▶ **What you are asked to do**: Lines from the line with "-835,15 +838,25 @@" to the line with "ALU.mult).then_inc(p_normed, 1)" in the entries below, and only those, must be output exactly, with both ends included.

··· Supplied material ···

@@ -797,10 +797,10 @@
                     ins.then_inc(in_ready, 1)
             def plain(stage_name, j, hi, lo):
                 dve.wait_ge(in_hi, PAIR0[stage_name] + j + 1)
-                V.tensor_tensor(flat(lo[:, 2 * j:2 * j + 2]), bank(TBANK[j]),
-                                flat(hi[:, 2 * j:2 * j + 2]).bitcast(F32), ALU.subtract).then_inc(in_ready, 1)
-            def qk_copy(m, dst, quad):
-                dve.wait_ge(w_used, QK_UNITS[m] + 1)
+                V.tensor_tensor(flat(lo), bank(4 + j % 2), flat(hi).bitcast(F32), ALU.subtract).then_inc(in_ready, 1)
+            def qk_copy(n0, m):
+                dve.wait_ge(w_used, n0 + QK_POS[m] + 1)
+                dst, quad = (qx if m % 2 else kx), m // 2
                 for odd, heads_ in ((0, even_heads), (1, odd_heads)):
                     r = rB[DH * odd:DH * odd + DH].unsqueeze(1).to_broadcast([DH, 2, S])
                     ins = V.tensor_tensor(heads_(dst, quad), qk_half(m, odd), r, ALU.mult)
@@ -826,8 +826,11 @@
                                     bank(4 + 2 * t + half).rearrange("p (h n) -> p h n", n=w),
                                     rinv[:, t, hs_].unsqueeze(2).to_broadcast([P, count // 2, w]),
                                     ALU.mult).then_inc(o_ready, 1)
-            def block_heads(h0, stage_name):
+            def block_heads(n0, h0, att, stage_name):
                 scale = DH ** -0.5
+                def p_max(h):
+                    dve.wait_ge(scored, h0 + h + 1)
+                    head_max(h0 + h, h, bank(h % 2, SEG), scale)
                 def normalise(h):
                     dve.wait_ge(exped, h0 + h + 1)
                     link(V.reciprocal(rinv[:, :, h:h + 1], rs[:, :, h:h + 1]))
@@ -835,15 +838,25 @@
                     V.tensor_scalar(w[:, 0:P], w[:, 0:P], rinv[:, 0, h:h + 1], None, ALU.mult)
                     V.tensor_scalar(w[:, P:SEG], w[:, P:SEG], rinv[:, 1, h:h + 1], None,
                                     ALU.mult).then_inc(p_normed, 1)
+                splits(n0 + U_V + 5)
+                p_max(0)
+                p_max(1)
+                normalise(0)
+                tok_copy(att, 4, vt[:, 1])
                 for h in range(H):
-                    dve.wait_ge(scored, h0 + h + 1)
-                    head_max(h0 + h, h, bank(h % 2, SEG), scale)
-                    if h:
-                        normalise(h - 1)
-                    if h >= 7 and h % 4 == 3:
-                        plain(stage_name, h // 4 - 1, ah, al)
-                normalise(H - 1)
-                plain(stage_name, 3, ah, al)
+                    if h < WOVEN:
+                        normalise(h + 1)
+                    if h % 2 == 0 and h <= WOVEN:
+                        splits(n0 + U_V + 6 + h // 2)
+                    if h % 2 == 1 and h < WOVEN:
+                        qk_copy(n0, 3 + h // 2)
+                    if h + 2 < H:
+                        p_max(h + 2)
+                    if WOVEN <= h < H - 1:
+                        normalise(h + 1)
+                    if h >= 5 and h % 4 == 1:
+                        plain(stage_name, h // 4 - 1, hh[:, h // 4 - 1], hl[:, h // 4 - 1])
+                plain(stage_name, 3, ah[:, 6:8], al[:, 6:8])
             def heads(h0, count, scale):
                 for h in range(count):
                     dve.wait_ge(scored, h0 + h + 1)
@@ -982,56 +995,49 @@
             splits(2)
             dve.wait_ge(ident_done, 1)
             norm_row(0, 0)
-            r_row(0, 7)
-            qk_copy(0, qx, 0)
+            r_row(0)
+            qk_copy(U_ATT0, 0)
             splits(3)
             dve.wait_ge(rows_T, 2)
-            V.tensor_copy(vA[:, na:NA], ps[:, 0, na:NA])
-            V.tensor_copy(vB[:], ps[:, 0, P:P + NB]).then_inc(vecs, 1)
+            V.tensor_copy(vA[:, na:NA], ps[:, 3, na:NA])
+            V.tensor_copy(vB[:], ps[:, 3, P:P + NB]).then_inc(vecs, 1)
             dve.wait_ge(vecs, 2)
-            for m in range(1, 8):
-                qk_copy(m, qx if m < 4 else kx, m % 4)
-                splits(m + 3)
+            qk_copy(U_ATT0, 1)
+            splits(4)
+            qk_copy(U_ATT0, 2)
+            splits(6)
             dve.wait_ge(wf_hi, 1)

···

▶ **Final answer**:
@@ -835,15 +838,25 @@
                     V.tensor_scalar(w[:, 0:P], w[:, 0:P], rinv[:, 0, h:h + 1], None, ALU.mult)
                     V.tensor_scalar(w[:, P:SEG], w[:, P:SEG], rinv[:, 1, h:h + 1], None,
                                     ALU.mult).then_inc(p_normed, 1)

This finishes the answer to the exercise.